Data extracted from a collection
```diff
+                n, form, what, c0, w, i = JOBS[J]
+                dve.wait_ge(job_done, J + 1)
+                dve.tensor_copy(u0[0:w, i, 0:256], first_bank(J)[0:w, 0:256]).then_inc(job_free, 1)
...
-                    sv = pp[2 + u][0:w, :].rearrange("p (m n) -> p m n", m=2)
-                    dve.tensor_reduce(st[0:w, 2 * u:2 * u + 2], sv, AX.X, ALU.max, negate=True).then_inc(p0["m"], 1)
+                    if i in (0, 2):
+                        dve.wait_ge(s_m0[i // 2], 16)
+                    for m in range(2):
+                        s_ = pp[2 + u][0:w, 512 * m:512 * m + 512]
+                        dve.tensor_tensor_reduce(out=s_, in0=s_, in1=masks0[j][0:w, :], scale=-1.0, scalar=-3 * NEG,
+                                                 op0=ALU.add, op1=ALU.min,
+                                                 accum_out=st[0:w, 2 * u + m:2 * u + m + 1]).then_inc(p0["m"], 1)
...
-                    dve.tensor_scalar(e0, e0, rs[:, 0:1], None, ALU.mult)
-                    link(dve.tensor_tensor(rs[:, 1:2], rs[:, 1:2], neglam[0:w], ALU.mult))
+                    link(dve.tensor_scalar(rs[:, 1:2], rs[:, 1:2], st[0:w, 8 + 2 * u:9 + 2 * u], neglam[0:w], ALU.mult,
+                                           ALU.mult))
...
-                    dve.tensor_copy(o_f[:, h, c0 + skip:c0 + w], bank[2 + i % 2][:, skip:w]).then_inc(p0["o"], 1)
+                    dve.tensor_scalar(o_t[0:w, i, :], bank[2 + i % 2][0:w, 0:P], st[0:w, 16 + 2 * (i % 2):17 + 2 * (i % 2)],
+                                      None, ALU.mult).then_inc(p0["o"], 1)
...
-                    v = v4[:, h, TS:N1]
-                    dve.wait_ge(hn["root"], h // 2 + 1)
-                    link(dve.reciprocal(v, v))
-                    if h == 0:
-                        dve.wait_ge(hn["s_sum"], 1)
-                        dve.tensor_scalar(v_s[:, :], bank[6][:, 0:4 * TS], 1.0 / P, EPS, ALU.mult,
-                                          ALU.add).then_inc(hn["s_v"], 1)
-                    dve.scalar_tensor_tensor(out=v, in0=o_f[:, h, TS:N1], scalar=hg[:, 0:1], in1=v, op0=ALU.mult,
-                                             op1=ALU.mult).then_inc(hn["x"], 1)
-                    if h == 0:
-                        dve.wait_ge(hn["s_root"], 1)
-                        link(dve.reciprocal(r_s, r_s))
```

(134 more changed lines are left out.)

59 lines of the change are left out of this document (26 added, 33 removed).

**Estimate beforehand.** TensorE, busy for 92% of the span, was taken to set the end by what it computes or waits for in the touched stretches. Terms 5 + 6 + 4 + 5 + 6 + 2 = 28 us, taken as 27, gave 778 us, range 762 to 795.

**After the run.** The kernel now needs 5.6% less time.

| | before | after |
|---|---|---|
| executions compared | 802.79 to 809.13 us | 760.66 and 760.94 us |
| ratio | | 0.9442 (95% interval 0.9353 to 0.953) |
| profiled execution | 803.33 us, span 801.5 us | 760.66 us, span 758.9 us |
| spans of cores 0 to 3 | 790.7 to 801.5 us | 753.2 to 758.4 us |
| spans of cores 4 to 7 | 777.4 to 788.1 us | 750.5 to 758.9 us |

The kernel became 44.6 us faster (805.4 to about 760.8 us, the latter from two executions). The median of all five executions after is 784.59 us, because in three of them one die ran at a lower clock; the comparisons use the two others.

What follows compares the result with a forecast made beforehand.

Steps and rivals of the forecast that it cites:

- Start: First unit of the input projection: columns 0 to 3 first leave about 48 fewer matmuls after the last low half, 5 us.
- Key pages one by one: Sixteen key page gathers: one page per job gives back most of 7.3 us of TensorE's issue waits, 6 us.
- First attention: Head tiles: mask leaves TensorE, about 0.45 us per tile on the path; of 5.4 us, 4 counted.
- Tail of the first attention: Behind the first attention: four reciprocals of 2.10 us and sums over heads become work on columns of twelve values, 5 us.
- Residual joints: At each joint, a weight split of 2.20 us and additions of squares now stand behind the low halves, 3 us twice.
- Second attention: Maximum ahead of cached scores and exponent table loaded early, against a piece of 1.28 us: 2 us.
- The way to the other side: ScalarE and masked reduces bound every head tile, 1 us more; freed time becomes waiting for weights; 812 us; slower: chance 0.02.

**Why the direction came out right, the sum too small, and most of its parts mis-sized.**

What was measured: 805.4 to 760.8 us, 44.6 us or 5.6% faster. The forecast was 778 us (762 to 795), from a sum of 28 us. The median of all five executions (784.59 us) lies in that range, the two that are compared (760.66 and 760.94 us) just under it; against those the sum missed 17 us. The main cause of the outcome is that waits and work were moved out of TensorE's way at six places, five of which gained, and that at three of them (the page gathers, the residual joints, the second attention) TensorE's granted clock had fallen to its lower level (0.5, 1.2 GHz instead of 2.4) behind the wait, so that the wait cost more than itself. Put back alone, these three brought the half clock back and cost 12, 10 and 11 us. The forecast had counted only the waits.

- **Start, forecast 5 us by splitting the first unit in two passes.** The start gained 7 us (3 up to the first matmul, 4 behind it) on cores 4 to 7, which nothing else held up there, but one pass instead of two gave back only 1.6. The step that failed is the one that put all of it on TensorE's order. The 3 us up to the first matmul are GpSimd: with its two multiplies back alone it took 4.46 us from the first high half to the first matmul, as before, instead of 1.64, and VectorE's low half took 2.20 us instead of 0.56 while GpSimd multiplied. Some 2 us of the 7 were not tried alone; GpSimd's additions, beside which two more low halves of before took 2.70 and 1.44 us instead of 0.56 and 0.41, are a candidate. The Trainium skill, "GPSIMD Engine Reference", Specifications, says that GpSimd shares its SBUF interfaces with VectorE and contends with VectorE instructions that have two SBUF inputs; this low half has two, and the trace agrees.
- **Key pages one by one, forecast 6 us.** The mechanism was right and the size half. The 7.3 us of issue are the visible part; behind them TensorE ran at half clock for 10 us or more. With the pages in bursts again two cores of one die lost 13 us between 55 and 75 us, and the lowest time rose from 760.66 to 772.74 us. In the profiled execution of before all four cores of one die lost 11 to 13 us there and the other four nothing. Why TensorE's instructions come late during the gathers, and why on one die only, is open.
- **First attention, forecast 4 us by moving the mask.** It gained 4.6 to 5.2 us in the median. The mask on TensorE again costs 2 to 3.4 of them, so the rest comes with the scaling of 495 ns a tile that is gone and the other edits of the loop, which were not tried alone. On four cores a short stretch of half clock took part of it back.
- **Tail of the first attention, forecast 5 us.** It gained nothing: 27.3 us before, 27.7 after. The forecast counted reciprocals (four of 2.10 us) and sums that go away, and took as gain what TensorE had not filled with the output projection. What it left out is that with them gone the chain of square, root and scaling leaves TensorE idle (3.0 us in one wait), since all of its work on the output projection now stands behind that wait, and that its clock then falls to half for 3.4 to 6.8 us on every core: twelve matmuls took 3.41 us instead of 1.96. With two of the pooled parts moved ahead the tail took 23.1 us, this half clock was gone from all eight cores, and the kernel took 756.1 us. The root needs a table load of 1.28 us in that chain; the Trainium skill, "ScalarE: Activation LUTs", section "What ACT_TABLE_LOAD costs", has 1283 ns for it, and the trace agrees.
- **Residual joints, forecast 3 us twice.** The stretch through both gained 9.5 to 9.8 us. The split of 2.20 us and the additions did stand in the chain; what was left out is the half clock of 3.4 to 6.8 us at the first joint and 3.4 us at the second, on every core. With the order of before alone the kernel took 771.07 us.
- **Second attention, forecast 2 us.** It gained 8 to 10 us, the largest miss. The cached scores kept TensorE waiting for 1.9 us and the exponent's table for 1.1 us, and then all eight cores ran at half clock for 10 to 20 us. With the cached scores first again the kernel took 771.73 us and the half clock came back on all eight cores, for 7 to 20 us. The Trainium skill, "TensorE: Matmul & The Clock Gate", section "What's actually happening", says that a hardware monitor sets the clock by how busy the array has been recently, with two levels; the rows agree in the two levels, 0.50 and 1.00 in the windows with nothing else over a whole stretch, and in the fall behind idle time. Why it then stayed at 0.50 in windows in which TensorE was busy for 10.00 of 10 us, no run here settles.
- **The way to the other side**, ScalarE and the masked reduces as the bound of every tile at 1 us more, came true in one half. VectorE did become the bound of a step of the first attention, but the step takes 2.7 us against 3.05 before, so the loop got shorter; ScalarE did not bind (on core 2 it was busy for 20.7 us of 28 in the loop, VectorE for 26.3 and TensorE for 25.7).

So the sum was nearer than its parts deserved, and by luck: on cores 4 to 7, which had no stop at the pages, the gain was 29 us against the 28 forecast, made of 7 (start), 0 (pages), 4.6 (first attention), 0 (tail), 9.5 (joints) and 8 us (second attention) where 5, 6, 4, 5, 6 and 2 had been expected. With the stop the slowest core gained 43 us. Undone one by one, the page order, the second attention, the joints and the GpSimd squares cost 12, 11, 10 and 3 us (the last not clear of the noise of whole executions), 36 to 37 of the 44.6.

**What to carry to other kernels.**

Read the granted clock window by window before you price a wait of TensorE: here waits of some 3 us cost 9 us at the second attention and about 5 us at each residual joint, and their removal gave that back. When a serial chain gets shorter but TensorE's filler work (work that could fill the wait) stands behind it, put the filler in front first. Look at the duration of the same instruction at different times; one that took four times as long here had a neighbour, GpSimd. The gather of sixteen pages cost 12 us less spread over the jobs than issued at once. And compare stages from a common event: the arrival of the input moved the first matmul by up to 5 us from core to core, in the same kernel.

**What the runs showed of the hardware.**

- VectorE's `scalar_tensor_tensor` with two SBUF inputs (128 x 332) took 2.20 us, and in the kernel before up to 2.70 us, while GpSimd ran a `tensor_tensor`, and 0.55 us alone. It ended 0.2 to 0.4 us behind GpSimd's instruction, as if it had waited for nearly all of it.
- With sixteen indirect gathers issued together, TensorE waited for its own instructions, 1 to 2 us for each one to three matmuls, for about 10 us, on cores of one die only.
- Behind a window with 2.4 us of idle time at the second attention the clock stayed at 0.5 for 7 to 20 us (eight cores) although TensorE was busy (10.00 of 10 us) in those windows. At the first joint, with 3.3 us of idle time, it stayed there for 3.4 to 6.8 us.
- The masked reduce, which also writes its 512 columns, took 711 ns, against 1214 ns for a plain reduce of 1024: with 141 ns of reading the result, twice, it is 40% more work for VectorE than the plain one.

...

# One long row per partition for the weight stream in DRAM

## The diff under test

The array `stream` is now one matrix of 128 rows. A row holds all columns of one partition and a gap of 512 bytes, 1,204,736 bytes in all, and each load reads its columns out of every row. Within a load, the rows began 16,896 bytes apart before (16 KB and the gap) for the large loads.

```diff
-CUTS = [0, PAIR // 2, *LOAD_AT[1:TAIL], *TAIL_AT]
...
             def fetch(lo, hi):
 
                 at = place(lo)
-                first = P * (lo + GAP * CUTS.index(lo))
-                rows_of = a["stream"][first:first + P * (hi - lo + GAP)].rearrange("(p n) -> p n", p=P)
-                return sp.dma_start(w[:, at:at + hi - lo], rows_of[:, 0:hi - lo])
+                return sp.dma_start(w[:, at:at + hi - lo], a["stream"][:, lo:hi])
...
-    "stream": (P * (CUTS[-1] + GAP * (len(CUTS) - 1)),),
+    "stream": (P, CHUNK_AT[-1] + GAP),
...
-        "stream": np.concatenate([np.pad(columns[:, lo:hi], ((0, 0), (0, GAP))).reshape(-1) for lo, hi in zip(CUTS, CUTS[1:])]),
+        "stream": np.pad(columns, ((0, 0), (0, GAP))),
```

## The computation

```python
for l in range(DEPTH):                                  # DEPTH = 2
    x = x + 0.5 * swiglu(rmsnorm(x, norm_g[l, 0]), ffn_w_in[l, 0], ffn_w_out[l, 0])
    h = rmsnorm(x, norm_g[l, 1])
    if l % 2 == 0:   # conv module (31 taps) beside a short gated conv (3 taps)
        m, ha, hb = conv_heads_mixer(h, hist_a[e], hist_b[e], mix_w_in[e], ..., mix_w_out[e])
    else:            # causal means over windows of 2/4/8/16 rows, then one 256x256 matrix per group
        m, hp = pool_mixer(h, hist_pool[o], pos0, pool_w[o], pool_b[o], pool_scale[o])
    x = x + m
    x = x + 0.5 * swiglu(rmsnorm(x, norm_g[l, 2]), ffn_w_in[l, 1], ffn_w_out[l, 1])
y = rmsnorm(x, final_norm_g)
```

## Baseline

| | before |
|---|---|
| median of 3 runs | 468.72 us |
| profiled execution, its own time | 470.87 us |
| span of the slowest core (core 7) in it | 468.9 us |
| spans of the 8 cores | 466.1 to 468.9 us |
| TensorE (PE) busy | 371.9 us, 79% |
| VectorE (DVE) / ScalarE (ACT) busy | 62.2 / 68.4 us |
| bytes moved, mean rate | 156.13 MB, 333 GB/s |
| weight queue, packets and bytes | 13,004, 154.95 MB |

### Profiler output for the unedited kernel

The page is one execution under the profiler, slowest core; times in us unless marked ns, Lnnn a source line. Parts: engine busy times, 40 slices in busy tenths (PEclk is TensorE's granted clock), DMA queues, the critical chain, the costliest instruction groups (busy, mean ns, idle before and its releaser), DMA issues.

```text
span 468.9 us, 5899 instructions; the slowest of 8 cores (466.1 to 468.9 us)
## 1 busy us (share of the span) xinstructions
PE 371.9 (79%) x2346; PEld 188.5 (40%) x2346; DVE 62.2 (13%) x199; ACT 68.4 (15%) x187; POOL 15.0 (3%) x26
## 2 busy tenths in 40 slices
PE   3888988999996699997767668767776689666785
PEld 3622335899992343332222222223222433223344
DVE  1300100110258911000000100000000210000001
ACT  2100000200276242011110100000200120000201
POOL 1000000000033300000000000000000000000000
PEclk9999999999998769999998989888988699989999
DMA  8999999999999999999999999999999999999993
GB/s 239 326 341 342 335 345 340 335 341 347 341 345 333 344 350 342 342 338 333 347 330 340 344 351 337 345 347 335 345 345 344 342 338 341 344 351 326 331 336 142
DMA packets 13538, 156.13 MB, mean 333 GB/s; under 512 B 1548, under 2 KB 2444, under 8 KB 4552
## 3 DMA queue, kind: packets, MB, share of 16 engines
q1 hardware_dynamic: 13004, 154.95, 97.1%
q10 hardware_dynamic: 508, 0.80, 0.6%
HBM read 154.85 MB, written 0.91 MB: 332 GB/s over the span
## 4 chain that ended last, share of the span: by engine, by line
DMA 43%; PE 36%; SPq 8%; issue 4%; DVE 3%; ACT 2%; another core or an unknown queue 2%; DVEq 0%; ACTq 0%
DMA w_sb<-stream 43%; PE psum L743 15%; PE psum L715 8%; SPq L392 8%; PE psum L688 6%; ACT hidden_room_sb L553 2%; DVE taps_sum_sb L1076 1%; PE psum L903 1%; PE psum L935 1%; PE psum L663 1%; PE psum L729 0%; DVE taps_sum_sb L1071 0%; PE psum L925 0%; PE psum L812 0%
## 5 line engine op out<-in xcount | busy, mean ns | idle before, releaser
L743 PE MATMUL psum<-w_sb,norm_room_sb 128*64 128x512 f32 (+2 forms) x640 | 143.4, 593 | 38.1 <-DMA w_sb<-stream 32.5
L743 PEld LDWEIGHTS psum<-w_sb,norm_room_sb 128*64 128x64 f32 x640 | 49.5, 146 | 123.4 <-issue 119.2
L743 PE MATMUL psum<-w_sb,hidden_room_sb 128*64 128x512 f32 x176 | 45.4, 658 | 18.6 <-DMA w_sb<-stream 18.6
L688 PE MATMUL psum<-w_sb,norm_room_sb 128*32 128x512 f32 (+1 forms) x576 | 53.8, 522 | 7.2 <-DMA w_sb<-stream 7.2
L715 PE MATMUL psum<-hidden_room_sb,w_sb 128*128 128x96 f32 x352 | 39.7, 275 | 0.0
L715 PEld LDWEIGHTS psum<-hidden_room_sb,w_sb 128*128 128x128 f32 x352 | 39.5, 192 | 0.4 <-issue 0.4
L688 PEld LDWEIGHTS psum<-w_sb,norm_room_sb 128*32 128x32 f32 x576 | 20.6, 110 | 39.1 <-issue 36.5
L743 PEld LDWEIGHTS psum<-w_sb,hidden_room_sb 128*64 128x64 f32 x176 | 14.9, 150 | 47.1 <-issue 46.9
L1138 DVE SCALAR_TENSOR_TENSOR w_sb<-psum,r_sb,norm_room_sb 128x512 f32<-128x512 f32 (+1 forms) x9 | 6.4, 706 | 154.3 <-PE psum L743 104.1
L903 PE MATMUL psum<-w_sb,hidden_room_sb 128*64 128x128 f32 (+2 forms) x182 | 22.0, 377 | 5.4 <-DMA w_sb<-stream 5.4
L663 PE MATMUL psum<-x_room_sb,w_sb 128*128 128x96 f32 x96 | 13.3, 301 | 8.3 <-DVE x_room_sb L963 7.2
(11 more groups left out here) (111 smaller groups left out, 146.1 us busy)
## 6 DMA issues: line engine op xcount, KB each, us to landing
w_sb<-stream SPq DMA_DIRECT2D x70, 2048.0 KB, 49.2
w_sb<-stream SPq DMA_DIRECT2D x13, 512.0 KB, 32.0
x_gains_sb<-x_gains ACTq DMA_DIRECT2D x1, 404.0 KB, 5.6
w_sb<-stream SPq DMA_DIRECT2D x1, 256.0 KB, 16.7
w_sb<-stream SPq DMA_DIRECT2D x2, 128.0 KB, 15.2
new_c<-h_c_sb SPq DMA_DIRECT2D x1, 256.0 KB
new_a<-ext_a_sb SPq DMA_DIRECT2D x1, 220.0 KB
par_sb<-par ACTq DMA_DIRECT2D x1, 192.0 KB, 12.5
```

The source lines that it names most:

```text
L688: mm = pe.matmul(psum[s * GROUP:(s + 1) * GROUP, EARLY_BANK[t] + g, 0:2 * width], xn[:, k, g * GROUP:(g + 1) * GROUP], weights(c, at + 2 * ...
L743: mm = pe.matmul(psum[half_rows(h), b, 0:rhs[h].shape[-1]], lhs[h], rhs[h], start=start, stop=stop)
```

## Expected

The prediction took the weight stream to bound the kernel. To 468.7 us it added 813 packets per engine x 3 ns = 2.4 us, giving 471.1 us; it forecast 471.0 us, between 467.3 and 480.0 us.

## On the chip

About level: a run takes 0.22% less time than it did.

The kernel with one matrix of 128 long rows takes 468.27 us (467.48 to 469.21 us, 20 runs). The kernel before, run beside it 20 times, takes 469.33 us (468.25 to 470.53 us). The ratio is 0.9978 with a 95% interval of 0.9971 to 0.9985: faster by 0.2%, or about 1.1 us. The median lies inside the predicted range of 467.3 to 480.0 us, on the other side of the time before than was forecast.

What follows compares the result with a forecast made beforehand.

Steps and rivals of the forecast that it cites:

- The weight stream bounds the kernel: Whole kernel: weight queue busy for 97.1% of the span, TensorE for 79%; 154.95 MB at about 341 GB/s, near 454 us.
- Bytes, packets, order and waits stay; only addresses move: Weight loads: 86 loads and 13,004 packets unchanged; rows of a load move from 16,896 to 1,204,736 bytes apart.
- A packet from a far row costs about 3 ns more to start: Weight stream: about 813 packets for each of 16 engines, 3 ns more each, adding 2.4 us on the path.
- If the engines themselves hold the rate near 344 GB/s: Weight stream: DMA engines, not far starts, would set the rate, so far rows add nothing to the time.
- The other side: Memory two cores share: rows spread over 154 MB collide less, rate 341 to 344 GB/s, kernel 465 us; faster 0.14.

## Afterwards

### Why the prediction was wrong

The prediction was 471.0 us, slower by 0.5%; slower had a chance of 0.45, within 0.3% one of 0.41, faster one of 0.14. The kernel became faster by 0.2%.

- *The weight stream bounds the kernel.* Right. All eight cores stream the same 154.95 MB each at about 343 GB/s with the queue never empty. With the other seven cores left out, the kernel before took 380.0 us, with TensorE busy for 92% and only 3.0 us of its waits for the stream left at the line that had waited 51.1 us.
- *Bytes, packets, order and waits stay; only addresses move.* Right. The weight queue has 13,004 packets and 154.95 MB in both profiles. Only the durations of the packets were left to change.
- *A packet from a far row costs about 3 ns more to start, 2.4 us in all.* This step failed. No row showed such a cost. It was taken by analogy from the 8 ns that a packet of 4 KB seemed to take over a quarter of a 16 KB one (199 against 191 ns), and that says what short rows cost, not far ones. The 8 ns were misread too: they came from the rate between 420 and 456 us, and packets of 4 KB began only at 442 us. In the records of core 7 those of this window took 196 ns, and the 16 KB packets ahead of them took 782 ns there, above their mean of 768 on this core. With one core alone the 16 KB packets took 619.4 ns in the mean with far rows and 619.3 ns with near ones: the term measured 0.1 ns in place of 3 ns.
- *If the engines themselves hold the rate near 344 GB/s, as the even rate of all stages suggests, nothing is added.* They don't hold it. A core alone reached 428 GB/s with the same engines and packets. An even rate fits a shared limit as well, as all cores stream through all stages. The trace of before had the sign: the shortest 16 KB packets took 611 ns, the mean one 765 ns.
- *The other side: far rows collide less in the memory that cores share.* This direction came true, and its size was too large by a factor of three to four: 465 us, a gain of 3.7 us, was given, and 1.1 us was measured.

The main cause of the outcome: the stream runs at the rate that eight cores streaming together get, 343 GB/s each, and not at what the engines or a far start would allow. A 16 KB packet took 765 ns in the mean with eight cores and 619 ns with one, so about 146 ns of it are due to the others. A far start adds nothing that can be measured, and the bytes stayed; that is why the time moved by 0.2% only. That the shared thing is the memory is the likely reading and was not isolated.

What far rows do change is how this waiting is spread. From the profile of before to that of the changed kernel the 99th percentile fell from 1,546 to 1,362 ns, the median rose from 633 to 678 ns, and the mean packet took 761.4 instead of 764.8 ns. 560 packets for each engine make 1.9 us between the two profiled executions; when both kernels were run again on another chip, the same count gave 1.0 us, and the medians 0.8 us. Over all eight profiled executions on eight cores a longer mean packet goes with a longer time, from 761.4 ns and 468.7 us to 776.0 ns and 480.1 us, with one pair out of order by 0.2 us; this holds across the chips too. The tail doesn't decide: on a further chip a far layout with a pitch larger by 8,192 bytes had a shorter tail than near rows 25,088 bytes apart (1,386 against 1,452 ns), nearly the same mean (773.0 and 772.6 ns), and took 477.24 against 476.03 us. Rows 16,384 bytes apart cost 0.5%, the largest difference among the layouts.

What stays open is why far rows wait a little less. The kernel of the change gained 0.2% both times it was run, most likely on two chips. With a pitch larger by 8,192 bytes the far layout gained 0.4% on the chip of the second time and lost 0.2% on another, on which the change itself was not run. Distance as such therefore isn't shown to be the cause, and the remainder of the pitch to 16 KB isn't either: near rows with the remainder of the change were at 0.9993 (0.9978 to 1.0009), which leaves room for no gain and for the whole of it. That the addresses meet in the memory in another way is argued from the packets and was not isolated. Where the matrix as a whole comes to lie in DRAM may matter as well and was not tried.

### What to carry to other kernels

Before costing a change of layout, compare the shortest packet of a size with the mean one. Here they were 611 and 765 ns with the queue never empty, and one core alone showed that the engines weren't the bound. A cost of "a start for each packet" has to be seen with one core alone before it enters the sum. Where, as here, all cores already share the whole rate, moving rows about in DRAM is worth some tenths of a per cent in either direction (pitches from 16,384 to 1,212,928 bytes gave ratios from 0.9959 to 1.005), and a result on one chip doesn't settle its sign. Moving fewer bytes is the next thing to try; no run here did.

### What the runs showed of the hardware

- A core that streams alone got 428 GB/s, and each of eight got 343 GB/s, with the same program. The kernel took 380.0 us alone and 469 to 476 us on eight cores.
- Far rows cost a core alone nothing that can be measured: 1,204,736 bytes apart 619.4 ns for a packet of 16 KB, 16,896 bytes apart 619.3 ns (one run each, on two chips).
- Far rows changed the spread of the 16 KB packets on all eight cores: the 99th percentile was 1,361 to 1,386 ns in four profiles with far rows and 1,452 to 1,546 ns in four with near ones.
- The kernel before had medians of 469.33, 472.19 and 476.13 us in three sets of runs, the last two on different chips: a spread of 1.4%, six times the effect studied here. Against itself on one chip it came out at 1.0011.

...

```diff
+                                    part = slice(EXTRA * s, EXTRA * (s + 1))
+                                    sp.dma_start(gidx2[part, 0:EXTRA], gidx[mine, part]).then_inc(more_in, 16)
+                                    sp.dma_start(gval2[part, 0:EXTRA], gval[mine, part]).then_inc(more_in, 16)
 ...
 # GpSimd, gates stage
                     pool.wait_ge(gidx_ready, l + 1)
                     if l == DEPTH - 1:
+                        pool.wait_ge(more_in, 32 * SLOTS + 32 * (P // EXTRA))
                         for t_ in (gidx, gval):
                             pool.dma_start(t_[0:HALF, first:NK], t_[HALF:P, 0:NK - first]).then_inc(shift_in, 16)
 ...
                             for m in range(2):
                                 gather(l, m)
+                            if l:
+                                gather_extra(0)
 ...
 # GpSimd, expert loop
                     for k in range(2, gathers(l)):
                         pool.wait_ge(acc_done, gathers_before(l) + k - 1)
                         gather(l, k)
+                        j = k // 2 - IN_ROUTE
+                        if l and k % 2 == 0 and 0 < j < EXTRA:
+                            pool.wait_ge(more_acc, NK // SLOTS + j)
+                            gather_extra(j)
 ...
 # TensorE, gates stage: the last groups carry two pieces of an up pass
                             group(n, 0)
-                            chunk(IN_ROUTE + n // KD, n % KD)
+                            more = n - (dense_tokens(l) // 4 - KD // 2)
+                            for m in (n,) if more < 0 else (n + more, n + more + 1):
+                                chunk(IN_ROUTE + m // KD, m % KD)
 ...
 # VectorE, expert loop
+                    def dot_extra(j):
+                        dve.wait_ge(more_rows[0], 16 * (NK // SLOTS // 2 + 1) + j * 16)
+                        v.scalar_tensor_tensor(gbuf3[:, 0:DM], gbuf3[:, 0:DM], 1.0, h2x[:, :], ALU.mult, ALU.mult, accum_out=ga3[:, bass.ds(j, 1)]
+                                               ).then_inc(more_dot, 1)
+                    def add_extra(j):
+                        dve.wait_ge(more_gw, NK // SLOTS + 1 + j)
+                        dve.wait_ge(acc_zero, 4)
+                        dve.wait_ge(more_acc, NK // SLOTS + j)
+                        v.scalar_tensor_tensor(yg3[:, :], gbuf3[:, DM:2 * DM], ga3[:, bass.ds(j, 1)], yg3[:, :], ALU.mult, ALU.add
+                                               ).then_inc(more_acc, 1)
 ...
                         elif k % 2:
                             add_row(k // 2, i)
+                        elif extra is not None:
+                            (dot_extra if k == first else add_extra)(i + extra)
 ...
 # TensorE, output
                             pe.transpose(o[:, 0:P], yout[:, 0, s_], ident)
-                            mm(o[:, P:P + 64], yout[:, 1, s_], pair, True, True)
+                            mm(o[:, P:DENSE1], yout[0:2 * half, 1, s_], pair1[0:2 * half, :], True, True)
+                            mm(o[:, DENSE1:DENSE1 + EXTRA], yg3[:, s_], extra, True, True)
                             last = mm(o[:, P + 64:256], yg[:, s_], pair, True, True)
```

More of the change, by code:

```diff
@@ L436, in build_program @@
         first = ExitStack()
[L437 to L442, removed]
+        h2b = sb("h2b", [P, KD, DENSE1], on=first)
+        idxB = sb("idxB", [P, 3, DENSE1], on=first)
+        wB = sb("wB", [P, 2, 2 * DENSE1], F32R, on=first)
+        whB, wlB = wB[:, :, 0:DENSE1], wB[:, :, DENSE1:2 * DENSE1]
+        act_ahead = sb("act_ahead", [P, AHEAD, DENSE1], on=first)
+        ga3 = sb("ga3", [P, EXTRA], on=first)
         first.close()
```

• **Work required**
An exact copy of the lines above between the line holding "762 to 795." and the line holding "- Key pages", inclusive, is the whole answer.

• **Solution to this problem**
**Estimate beforehand.** TensorE, busy for 92% of the span, was taken to set the end by what it computes or waits for in the touched stretches. Terms 5 + 6 + 4 + 5 + 6 + 2 = 28 us, taken as 27, gave 778 us, range 762 to 795.

**After the run.** The kernel now needs 5.6% less time.

| | before | after |
|---|---|---|
| executions compared | 802.79 to 809.13 us | 760.66 and 760.94 us |
| ratio | | 0.9442 (95% interval 0.9353 to 0.953) |
| profiled execution | 803.33 us, span 801.5 us | 760.66 us, span 758.9 us |
| spans of cores 0 to 3 | 790.7 to 801.5 us | 753.2 to 758.4 us |
| spans of cores 4 to 7 | 777.4 to 788.1 us | 750.5 to 758.9 us |

The kernel became 44.6 us faster (805.4 to about 760.8 us, the latter from two executions). The median of all five executions after is 784.59 us, because in three of them one die ran at a lower clock; the comparisons use the two others.

What follows compares the result with a forecast made beforehand.

Steps and rivals of the forecast that it cites:

- Start: First unit of the input projection: columns 0 to 3 first leave about 48 fewer matmuls after the last low half, 5 us.
- Key pages one by one: Sixteen key page gathers: one page per job gives back most of 7.3 us of TensorE's issue waits, 6 us.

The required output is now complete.